*** ENTRIES PROVIDED ***
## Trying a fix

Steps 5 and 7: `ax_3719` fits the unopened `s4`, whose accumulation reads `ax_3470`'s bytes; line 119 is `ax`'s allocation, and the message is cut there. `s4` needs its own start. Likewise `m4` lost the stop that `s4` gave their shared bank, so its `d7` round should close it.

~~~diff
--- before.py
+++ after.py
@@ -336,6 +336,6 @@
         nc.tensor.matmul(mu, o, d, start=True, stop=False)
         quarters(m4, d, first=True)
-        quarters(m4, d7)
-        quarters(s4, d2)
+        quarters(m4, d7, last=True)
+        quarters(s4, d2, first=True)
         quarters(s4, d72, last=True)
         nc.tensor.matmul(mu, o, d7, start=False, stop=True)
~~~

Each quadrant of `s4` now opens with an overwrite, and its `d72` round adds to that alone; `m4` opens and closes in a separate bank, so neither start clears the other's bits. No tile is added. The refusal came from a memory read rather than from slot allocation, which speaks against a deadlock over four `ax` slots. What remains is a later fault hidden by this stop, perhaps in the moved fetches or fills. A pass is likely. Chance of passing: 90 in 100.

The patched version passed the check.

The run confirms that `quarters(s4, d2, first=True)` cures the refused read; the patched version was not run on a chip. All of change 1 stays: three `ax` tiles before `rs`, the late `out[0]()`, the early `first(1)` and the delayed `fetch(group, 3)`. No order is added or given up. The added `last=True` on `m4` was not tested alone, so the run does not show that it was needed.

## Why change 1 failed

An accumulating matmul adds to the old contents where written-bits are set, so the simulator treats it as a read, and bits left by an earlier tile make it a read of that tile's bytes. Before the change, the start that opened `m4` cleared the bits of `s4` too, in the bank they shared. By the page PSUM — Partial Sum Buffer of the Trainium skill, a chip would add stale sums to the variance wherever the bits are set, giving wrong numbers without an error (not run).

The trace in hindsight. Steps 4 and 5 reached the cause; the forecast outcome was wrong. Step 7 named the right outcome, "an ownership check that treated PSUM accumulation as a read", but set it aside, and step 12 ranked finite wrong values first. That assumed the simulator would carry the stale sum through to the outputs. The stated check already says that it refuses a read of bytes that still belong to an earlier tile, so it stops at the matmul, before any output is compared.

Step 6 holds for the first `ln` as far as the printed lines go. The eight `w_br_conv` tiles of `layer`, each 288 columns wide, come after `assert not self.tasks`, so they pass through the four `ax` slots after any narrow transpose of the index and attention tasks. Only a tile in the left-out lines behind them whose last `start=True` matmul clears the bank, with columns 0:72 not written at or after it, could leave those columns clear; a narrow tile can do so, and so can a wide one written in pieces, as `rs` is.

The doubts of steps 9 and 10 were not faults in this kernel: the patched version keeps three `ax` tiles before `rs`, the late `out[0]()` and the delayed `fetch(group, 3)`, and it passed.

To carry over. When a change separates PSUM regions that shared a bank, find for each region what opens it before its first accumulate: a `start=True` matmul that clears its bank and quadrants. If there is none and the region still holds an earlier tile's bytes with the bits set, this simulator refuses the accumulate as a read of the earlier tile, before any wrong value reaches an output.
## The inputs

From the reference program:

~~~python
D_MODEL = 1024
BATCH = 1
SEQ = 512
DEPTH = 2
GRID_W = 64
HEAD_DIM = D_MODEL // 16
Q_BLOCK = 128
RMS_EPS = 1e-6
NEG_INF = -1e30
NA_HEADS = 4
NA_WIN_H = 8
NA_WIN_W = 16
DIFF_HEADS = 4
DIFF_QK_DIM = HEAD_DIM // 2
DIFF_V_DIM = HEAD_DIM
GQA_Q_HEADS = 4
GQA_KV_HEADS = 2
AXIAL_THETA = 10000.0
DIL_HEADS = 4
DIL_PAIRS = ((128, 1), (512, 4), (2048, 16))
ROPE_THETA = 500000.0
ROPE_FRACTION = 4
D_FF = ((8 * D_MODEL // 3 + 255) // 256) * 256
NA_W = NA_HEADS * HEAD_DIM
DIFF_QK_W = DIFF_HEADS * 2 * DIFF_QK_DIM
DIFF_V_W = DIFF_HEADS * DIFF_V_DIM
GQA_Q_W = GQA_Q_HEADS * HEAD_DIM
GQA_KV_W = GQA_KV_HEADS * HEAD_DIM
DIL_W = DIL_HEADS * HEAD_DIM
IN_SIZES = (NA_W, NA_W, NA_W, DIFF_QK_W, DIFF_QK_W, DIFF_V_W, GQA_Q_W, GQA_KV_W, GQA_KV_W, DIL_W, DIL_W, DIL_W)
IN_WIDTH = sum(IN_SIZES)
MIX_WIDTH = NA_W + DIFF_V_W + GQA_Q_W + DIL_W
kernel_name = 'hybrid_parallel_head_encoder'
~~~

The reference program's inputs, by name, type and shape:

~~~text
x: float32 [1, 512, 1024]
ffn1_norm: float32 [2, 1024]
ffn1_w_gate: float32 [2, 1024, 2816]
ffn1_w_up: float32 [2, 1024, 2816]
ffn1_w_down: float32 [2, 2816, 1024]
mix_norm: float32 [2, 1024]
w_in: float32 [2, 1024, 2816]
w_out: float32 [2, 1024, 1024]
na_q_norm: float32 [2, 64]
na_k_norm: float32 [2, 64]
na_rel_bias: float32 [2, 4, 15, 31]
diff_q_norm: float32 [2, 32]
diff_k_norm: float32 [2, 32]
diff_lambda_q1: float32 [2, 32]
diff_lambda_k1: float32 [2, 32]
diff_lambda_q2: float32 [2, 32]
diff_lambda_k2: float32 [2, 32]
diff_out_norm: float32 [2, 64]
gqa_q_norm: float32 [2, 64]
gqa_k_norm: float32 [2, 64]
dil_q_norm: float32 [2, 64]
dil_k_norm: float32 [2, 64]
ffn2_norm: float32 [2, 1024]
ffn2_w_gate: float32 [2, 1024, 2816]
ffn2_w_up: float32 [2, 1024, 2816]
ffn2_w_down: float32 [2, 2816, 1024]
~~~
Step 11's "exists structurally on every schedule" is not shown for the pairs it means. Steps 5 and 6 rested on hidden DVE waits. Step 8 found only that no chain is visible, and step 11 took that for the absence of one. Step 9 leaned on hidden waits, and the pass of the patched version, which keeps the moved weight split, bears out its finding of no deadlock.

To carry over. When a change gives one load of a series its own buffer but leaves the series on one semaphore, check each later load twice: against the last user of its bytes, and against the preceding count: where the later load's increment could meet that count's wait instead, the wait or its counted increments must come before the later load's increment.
*** End of ENTRIES PROVIDED ***
PROBLEM TO WORK ON
Write out only the lines from the very start of the entries above to the line that includes "An accumulating matmul", both ends included, each one unchanged.

TASK RESULT
## Trying a fix

Steps 5 and 7: `ax_3719` fits the unopened `s4`, whose accumulation reads `ax_3470`'s bytes; line 119 is `ax`'s allocation, and the message is cut there. `s4` needs its own start. Likewise `m4` lost the stop that `s4` gave their shared bank, so its `d7` round should close it.

~~~diff
--- before.py
+++ after.py
@@ -336,6 +336,6 @@
         nc.tensor.matmul(mu, o, d, start=True, stop=False)
         quarters(m4, d, first=True)
-        quarters(m4, d7)
-        quarters(s4, d2)
+        quarters(m4, d7, last=True)
+        quarters(s4, d2, first=True)
         quarters(s4, d72, last=True)
         nc.tensor.matmul(mu, o, d7, start=False, stop=True)
~~~

Each quadrant of `s4` now opens with an overwrite, and its `d72` round adds to that alone; `m4` opens and closes in a separate bank, so neither start clears the other's bits. No tile is added. The refusal came from a memory read rather than from slot allocation, which speaks against a deadlock over four `ax` slots. What remains is a later fault hidden by this stop, perhaps in the moved fetches or fills. A pass is likely. Chance of passing: 90 in 100.

The patched version passed the check.

The run confirms that `quarters(s4, d2, first=True)` cures the refused read; the patched version was not run on a chip. All of change 1 stays: three `ax` tiles before `rs`, the late `out[0]()`, the early `first(1)` and the delayed `fetch(group, 3)`. No order is added or given up. The added `last=True` on `m4` was not tested alone, so the run does not show that it was needed.

## Why change 1 failed

An accumulating matmul adds to the old contents where written-bits are set, so the simulator treats it as a read, and bits left by an earlier tile make it a read of that tile's bytes. Before the change, the start that opened `m4` cleared the bits of `s4` too, in the bank they shared. By the page PSUM — Partial Sum Buffer of the Trainium skill, a chip would add stale sums to the variance wherever the bits are set, giving wrong numbers without an error (not run).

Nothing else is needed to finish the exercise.